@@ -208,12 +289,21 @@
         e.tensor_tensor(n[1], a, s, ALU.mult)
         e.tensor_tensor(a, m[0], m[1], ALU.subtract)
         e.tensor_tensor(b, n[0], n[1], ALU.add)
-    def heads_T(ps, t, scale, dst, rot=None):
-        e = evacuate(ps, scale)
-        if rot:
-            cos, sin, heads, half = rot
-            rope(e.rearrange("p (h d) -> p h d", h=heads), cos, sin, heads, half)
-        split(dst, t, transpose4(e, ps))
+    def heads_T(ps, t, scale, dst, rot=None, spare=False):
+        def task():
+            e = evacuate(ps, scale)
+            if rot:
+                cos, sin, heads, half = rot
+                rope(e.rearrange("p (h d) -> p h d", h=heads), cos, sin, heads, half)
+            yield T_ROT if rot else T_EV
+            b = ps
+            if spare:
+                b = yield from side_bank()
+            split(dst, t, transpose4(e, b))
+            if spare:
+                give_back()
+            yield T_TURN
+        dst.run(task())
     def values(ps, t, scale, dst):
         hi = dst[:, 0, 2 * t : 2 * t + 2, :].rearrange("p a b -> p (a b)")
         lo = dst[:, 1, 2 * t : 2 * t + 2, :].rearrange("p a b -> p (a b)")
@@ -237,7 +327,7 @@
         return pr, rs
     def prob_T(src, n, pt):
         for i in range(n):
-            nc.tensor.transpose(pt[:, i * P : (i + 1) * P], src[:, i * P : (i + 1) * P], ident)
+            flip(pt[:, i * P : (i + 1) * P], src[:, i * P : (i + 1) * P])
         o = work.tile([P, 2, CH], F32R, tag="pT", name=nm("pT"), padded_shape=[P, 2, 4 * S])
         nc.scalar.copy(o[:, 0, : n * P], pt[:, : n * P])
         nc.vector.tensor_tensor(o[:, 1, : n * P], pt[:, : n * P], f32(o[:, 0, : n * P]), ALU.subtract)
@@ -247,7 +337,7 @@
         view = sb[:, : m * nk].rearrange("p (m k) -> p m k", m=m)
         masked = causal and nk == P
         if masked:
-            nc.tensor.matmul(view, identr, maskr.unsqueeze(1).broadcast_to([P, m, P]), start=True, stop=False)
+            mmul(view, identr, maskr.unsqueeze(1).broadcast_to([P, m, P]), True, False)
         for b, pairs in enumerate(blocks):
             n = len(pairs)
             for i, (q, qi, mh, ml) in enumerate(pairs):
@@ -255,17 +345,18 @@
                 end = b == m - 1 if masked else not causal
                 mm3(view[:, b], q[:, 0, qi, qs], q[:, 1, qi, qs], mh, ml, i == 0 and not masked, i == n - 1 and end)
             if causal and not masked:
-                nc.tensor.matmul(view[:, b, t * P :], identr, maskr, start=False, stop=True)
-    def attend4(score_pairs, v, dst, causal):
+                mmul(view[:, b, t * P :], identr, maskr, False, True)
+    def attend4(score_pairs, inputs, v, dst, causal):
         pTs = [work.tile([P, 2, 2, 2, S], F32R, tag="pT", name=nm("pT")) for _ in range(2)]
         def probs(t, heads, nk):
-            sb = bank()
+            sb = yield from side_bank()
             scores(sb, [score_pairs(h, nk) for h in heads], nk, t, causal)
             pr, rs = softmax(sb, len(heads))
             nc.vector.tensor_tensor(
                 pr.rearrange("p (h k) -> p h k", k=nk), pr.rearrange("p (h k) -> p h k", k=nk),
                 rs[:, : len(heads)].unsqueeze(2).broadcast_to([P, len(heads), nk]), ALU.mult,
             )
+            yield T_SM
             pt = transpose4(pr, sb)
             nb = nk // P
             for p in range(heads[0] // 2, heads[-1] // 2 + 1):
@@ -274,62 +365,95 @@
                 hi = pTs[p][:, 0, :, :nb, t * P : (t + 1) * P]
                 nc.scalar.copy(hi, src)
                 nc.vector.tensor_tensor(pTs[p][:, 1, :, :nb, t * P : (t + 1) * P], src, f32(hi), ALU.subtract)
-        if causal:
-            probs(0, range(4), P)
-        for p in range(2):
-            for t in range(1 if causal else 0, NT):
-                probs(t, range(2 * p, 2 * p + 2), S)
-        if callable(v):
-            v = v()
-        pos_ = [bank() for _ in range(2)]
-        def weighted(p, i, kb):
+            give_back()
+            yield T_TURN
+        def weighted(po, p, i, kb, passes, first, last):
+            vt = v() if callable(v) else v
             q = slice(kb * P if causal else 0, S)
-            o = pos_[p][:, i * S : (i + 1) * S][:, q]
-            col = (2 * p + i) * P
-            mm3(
--------------------------------------------------
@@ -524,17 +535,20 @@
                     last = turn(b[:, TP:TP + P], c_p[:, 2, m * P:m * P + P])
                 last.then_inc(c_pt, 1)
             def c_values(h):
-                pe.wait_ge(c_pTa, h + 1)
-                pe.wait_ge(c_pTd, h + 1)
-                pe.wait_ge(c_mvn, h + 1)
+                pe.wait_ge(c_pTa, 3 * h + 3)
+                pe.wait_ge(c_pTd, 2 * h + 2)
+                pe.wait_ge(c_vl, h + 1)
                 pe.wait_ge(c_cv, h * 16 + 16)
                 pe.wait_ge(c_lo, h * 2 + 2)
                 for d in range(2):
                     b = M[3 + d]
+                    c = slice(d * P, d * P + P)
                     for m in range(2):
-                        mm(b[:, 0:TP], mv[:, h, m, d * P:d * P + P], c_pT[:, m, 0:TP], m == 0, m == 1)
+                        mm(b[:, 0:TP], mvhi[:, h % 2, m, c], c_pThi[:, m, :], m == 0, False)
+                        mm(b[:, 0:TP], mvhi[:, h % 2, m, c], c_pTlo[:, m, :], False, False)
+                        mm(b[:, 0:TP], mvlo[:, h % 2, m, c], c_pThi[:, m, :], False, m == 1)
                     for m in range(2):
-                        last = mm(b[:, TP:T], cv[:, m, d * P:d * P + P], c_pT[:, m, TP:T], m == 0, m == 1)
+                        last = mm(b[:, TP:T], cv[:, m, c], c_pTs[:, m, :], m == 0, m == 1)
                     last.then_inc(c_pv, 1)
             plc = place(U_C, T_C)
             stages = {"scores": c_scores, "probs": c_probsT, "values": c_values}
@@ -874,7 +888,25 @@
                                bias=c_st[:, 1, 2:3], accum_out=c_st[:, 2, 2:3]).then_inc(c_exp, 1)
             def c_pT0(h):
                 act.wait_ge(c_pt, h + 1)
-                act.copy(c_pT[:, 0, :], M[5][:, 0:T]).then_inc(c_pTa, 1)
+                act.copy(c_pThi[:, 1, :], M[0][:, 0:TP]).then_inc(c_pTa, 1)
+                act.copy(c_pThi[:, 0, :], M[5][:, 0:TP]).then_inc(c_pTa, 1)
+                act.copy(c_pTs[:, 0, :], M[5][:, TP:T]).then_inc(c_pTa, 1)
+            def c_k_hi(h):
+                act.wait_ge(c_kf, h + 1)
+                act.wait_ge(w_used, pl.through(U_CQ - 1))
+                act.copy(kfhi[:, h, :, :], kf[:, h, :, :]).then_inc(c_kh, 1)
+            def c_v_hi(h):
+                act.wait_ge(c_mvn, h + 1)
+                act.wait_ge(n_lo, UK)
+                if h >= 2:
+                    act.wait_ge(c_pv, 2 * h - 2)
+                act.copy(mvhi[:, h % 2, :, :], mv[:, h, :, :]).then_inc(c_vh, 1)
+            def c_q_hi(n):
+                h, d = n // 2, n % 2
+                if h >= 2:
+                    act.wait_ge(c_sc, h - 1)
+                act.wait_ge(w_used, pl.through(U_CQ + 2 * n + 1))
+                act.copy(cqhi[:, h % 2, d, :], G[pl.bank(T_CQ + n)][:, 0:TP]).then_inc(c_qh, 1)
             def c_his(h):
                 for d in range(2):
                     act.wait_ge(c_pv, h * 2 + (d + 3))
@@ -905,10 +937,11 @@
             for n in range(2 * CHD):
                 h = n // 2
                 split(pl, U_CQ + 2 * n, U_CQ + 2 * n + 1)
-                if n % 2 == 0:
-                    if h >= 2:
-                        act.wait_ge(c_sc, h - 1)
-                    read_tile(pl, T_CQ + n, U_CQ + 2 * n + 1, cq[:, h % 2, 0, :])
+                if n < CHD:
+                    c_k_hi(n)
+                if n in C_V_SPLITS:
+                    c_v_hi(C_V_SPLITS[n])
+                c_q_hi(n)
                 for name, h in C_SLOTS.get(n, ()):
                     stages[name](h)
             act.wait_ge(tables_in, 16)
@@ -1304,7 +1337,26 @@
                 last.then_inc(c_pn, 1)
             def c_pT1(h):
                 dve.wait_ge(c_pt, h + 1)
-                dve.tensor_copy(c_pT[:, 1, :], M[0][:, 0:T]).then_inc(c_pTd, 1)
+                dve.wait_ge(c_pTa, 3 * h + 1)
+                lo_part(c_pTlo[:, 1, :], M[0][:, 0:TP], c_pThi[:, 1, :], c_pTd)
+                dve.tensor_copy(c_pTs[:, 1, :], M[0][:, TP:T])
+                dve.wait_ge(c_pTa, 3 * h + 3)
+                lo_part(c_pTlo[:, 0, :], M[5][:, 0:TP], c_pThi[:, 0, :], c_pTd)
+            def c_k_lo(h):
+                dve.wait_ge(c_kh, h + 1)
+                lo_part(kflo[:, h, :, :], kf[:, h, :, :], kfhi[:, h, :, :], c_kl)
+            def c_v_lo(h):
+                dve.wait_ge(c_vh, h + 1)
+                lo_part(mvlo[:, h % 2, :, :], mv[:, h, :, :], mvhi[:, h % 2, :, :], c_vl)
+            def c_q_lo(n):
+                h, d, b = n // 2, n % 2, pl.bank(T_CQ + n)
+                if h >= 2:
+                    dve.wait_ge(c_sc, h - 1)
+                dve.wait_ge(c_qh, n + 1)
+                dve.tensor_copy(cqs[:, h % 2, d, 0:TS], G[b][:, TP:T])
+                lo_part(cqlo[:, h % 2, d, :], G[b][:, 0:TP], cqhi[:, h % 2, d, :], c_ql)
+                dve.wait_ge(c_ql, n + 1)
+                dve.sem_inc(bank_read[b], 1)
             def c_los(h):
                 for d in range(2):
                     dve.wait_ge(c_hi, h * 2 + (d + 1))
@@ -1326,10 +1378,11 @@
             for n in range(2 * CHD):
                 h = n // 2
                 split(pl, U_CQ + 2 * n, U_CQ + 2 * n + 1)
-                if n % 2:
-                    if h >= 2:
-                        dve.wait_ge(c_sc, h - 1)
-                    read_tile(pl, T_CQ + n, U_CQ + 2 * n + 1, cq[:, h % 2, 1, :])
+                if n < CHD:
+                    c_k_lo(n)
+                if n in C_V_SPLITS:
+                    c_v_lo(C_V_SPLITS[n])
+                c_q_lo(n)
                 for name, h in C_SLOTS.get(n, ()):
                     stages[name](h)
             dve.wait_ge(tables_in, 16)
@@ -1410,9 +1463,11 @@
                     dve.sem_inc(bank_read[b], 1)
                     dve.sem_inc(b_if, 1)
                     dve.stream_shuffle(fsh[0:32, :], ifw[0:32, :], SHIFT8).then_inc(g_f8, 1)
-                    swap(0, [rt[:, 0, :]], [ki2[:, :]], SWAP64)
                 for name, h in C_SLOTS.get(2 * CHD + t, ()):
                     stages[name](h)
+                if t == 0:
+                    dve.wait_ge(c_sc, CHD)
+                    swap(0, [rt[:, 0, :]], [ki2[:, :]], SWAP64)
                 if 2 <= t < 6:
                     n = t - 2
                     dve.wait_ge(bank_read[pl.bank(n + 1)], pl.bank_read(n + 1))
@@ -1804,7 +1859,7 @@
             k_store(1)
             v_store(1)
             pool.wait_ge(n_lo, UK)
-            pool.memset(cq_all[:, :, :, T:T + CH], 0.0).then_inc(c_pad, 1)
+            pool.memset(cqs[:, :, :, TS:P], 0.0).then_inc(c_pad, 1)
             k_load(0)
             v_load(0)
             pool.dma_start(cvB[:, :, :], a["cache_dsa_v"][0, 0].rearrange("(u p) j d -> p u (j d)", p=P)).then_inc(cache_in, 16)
--------------------------------------------------
Problem statement – All lines from the listing above that include "rope" should be shown.

Task result –
-            rope(e.rearrange("p (h d) -> p h d", h=heads), cos, sin, heads, half)
+                rope(e.rearrange("p (h d) -> p h d", h=heads), cos, sin, heads, half)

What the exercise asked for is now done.